** To do **
Whenever a line of the listing contains the string "random", return that line.

** Data in this exercise **
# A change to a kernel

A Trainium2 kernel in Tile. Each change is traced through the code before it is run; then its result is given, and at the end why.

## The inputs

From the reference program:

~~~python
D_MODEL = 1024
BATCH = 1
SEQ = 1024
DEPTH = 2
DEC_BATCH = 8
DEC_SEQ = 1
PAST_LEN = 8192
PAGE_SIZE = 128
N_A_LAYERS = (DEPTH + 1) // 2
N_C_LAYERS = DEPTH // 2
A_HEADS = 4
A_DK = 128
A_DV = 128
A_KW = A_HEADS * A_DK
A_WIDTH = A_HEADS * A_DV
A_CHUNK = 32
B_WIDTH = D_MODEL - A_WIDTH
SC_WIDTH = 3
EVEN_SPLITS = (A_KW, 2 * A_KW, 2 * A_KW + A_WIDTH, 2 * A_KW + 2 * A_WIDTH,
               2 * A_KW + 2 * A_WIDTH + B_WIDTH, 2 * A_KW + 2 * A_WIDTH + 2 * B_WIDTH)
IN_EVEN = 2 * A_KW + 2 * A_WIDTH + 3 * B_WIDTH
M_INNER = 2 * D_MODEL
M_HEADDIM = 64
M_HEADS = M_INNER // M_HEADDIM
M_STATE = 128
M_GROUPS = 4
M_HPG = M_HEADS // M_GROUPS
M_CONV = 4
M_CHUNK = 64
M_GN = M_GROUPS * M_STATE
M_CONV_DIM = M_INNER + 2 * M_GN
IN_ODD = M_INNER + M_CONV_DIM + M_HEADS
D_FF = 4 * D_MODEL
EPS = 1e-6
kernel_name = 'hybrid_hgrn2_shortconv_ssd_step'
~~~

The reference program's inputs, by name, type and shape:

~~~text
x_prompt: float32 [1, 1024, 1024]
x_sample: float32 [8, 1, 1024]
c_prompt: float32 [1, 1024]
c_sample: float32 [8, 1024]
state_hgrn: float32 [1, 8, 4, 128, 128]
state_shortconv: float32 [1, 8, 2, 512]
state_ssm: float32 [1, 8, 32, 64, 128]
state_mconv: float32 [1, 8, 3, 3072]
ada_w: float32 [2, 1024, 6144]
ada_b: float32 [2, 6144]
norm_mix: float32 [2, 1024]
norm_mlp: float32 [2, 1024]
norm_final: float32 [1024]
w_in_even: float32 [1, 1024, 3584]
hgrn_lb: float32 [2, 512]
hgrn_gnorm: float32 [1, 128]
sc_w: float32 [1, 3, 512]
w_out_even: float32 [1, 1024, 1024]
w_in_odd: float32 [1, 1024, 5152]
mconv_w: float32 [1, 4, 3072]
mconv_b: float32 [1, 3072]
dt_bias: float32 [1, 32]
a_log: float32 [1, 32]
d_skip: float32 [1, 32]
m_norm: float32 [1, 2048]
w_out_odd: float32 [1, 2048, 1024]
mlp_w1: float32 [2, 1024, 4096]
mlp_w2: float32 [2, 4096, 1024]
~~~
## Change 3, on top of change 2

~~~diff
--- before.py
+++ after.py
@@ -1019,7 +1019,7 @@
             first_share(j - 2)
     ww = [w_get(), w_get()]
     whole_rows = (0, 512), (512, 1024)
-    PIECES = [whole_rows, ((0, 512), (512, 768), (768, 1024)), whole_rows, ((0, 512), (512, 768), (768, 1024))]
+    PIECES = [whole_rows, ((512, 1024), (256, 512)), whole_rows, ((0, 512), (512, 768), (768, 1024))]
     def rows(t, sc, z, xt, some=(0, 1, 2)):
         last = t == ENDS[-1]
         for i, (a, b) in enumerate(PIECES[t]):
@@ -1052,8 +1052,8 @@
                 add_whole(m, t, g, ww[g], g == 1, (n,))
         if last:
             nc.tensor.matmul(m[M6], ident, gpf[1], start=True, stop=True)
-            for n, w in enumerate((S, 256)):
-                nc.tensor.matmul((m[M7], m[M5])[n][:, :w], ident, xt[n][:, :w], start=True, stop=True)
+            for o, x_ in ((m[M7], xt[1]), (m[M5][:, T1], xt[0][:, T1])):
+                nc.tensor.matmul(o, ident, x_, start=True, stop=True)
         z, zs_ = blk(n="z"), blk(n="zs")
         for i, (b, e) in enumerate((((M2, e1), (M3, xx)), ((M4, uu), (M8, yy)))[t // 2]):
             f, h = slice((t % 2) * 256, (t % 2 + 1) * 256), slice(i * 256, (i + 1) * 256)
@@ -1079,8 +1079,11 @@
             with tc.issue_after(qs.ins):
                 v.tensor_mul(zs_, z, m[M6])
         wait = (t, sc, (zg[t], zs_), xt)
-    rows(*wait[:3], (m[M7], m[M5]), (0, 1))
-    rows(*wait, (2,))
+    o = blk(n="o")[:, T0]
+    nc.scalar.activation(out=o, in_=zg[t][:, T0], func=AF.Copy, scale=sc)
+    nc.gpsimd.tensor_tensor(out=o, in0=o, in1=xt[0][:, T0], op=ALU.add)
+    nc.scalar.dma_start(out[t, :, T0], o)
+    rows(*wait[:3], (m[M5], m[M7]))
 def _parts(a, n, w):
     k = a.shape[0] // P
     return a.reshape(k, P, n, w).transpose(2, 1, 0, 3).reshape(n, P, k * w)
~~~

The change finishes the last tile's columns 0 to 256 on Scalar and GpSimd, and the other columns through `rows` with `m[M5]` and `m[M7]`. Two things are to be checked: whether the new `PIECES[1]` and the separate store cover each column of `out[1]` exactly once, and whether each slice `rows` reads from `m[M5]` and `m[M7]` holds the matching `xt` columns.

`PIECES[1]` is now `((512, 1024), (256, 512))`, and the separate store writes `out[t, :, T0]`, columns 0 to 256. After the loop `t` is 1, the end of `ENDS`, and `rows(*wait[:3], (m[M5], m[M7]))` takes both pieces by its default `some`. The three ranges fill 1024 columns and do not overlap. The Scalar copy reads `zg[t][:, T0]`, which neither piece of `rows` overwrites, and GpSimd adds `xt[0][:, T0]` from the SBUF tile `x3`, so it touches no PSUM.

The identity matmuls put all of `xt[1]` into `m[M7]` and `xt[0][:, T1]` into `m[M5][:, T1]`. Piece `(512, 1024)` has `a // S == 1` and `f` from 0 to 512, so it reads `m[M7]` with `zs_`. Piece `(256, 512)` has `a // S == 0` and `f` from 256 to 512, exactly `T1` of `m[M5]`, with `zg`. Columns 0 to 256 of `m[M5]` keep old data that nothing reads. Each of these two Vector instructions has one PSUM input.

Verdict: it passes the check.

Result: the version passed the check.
...
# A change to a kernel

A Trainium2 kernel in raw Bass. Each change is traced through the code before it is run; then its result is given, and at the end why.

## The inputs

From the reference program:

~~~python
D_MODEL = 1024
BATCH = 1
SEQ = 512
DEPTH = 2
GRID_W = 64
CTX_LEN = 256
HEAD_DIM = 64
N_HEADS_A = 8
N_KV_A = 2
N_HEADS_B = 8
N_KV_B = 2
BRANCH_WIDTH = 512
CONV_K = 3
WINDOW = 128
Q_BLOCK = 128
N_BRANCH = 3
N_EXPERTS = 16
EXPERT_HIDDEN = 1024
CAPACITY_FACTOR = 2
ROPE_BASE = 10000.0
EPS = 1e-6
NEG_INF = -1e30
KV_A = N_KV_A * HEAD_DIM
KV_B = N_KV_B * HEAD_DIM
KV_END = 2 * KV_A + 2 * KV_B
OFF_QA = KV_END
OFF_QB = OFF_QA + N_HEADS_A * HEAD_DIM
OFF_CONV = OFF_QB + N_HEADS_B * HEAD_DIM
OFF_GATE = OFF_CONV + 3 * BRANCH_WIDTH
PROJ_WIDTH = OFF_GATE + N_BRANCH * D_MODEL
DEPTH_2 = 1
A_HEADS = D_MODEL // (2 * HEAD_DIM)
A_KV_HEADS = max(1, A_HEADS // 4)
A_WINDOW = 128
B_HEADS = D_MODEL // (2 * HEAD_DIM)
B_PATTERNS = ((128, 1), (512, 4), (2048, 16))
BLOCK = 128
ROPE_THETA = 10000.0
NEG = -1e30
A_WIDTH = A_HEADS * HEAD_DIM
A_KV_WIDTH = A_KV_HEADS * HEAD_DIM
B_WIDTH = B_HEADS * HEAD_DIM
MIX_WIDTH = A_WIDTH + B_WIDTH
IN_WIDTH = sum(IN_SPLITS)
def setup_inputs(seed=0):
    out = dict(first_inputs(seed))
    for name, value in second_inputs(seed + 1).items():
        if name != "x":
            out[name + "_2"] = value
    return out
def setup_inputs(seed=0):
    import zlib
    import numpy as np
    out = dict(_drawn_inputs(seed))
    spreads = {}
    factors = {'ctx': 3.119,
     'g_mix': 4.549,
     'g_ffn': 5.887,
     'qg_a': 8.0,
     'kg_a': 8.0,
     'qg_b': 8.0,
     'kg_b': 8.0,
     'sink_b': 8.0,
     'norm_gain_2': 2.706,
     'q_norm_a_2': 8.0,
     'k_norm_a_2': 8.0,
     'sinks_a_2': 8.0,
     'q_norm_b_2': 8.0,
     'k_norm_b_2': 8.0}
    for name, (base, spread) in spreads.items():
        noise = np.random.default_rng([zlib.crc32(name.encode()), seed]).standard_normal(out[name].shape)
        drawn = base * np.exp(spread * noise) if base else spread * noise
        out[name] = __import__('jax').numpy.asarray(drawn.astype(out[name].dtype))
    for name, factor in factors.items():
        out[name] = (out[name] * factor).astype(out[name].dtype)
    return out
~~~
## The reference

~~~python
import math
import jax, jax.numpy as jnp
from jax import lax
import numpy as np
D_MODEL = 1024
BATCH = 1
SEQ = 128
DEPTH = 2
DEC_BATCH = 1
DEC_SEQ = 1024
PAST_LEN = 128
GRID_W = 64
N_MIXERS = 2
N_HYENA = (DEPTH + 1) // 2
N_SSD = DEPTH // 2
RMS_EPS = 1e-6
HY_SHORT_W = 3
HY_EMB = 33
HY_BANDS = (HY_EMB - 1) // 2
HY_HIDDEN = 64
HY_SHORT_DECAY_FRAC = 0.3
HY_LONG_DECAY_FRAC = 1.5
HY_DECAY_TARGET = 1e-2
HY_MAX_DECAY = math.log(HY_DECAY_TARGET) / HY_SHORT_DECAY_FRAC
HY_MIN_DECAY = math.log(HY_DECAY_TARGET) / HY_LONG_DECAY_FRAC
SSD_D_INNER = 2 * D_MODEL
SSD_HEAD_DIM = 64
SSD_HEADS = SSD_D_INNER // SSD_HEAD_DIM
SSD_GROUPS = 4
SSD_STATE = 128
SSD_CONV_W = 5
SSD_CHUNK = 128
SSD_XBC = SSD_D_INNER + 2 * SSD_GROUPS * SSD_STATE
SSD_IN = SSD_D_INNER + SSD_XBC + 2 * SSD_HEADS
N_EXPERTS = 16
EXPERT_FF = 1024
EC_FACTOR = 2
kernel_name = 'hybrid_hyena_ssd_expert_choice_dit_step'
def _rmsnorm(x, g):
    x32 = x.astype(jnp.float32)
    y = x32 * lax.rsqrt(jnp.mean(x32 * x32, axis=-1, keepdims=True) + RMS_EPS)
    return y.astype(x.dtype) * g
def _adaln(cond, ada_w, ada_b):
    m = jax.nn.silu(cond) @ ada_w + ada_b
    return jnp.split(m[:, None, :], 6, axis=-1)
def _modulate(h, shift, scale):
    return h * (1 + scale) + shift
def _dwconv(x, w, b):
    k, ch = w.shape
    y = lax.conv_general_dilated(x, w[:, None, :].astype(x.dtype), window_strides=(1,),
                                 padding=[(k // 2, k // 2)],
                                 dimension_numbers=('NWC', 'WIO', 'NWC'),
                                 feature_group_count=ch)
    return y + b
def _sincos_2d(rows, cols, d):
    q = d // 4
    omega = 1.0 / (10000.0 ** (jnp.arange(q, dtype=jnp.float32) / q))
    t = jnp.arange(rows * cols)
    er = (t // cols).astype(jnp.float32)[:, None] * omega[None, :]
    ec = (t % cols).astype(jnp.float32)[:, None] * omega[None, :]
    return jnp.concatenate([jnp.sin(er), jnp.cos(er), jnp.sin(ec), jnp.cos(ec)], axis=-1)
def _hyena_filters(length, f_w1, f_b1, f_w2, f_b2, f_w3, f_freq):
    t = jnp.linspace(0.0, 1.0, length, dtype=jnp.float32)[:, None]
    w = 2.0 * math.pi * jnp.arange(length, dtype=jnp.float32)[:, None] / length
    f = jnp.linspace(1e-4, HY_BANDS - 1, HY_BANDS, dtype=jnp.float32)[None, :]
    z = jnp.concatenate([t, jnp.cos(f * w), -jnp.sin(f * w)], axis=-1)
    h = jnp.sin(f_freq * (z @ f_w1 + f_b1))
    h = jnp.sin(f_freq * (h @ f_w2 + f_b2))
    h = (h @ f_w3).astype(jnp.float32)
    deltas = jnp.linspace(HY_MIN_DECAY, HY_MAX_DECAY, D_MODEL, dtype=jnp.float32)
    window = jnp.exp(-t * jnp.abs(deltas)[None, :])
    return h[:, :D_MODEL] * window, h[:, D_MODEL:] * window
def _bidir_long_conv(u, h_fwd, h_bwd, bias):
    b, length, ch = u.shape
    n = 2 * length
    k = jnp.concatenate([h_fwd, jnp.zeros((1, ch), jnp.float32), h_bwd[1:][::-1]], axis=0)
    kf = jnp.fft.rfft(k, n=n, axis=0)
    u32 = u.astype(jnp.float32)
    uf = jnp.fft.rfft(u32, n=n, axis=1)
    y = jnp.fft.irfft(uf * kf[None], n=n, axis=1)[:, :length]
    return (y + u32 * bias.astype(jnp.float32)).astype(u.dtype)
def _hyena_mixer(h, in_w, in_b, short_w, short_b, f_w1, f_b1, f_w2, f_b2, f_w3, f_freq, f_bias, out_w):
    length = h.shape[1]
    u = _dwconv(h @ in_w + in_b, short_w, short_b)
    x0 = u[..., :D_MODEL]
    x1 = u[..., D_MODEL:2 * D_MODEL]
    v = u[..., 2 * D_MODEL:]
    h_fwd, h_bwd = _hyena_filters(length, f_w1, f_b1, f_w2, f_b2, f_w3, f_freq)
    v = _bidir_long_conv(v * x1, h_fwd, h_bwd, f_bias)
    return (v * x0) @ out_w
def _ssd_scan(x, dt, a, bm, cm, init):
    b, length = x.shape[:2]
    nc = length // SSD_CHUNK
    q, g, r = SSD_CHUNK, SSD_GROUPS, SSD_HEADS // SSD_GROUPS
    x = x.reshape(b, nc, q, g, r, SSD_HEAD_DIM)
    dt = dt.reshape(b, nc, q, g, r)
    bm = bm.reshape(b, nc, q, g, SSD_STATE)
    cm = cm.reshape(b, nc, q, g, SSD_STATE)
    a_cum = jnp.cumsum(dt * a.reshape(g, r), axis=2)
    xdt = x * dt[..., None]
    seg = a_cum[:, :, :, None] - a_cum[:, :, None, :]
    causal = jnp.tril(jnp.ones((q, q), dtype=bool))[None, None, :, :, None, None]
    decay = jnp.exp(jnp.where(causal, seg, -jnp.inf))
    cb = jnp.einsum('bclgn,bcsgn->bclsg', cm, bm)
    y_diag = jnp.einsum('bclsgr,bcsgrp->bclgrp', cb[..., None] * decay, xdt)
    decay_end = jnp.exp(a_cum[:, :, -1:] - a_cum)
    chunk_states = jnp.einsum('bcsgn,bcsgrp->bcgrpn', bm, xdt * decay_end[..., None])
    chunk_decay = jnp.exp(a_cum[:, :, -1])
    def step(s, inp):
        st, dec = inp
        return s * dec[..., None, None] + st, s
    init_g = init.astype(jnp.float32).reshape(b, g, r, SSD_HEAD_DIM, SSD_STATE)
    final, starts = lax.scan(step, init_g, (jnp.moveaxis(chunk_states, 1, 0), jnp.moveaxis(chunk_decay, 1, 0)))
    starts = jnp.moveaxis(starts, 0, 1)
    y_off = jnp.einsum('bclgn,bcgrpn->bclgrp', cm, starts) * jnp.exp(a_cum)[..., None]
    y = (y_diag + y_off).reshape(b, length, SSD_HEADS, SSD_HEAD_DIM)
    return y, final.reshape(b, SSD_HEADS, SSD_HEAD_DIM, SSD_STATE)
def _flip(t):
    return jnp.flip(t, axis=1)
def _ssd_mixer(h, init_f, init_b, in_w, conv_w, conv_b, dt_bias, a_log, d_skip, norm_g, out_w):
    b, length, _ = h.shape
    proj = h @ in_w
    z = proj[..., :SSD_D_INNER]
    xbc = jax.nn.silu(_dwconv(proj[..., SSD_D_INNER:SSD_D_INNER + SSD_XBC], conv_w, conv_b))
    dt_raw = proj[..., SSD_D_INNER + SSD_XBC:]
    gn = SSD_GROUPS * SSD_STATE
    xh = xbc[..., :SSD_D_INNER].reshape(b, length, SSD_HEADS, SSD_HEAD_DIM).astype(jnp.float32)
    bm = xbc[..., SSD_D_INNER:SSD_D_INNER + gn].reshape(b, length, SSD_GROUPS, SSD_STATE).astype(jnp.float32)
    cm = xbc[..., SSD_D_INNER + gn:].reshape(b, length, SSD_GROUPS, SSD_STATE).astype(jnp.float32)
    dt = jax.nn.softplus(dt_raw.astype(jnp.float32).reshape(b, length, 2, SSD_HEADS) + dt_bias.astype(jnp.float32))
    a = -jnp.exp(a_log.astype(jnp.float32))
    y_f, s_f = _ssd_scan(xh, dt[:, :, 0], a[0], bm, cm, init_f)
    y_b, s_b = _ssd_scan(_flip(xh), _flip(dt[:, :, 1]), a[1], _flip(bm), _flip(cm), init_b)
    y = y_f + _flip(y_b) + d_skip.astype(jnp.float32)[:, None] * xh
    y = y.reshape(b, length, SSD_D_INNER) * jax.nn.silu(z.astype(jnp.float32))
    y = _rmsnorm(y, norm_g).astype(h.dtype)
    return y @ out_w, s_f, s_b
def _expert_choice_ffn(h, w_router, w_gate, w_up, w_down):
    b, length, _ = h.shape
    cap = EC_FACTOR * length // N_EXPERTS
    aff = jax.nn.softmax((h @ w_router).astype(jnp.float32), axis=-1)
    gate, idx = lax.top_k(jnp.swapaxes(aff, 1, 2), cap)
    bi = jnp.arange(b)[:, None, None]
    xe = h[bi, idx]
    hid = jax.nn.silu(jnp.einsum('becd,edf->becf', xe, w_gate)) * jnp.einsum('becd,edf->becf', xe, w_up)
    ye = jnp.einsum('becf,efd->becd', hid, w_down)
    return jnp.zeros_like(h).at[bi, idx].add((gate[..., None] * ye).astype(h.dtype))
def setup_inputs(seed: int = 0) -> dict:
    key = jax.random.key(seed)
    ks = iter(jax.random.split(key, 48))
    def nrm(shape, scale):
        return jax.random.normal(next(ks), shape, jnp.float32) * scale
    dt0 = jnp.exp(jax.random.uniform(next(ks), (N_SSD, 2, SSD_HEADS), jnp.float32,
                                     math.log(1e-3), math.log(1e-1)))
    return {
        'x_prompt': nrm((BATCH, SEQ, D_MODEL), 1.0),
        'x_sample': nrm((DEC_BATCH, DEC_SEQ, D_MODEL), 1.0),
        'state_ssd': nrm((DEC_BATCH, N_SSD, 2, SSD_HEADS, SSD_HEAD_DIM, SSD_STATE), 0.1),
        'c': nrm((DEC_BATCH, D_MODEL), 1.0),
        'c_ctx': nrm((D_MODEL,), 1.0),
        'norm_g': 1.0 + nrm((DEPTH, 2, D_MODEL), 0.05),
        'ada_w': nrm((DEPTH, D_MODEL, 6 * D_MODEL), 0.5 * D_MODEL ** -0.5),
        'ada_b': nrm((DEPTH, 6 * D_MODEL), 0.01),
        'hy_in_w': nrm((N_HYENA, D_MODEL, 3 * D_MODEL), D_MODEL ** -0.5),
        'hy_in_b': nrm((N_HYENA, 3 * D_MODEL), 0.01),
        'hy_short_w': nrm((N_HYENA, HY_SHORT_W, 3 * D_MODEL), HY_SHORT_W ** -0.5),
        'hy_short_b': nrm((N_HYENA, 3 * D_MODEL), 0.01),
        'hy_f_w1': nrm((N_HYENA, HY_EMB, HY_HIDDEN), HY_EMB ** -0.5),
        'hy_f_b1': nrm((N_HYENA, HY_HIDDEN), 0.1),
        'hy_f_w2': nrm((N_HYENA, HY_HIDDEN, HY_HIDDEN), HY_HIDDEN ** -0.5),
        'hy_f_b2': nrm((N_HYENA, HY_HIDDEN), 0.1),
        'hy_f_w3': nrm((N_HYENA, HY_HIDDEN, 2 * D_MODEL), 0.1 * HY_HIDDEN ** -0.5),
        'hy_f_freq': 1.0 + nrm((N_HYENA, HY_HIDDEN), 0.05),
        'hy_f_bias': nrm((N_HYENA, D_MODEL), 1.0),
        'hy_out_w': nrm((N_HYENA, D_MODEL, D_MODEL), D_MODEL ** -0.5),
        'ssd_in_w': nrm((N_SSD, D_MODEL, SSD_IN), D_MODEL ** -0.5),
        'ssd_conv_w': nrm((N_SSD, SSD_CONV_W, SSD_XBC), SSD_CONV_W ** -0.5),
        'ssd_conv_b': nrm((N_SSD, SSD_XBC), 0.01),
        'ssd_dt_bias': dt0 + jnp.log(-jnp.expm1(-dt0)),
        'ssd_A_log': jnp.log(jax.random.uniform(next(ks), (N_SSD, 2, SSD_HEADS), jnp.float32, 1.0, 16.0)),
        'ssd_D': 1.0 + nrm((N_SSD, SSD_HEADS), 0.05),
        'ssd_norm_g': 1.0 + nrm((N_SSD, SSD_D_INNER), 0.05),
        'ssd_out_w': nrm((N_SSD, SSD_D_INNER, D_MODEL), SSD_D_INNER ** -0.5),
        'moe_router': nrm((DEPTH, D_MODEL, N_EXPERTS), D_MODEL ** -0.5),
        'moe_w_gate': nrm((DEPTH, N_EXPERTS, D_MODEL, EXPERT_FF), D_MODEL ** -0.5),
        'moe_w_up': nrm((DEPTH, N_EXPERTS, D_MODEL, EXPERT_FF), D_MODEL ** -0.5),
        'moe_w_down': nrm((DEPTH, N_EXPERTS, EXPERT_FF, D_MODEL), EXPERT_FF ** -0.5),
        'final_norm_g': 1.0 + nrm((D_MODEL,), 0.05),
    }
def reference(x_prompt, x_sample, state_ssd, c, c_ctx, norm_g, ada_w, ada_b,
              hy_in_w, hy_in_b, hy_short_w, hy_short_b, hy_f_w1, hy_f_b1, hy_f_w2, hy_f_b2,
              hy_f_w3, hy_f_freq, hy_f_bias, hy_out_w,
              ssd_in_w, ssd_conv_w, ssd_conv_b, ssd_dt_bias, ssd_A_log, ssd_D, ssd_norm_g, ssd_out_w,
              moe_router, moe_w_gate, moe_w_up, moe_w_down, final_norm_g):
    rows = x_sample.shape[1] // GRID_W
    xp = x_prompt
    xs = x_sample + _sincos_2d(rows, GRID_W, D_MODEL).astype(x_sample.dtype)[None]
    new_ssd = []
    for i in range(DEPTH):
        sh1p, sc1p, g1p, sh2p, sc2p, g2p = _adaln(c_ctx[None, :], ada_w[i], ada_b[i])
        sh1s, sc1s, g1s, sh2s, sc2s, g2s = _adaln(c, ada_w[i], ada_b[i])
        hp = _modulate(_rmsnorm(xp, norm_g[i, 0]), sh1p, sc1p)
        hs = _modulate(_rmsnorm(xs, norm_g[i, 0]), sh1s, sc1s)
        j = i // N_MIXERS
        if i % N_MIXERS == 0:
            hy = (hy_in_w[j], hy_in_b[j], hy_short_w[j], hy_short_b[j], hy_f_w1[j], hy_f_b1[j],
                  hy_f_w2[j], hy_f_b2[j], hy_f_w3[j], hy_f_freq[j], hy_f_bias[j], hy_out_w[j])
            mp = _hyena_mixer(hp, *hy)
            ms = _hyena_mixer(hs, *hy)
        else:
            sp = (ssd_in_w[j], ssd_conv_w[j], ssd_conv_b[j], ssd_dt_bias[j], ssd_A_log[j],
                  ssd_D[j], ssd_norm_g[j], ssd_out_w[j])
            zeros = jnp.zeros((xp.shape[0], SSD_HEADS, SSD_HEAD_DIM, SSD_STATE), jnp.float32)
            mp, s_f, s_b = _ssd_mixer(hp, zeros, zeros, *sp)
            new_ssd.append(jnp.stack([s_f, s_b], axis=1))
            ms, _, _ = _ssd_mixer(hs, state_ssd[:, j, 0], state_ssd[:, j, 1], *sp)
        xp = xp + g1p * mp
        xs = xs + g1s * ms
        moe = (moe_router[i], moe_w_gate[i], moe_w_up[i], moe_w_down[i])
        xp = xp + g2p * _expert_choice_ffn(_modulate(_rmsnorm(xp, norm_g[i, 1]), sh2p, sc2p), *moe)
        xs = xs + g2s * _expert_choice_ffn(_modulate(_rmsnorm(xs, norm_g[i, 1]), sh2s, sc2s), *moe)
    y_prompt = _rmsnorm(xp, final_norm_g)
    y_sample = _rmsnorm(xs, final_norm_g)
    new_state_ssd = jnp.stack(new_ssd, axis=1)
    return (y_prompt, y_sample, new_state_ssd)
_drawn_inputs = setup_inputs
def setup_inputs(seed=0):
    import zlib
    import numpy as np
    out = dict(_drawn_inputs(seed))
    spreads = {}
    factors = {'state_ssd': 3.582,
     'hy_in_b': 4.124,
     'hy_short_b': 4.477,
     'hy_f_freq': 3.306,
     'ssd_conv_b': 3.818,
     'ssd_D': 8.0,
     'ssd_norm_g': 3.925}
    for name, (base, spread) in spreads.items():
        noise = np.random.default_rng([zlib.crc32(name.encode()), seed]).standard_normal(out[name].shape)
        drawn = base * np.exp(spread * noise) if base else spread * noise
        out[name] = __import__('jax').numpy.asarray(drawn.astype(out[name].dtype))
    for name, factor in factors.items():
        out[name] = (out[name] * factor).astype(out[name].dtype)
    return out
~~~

** Reply to the task **
        noise = np.random.default_rng([zlib.crc32(name.encode()), seed]).standard_normal(out[name].shape)
    key = jax.random.key(seed)
    ks = iter(jax.random.split(key, 48))
        return jax.random.normal(next(ks), shape, jnp.float32) * scale
    dt0 = jnp.exp(jax.random.uniform(next(ks), (N_SSD, 2, SSD_HEADS), jnp.float32,
        'ssd_A_log': jnp.log(jax.random.uniform(next(ks), (N_SSD, 2, SSD_HEADS), jnp.float32, 1.0, 16.0)),
        noise = np.random.default_rng([zlib.crc32(name.encode()), seed]).standard_normal(out[name].shape)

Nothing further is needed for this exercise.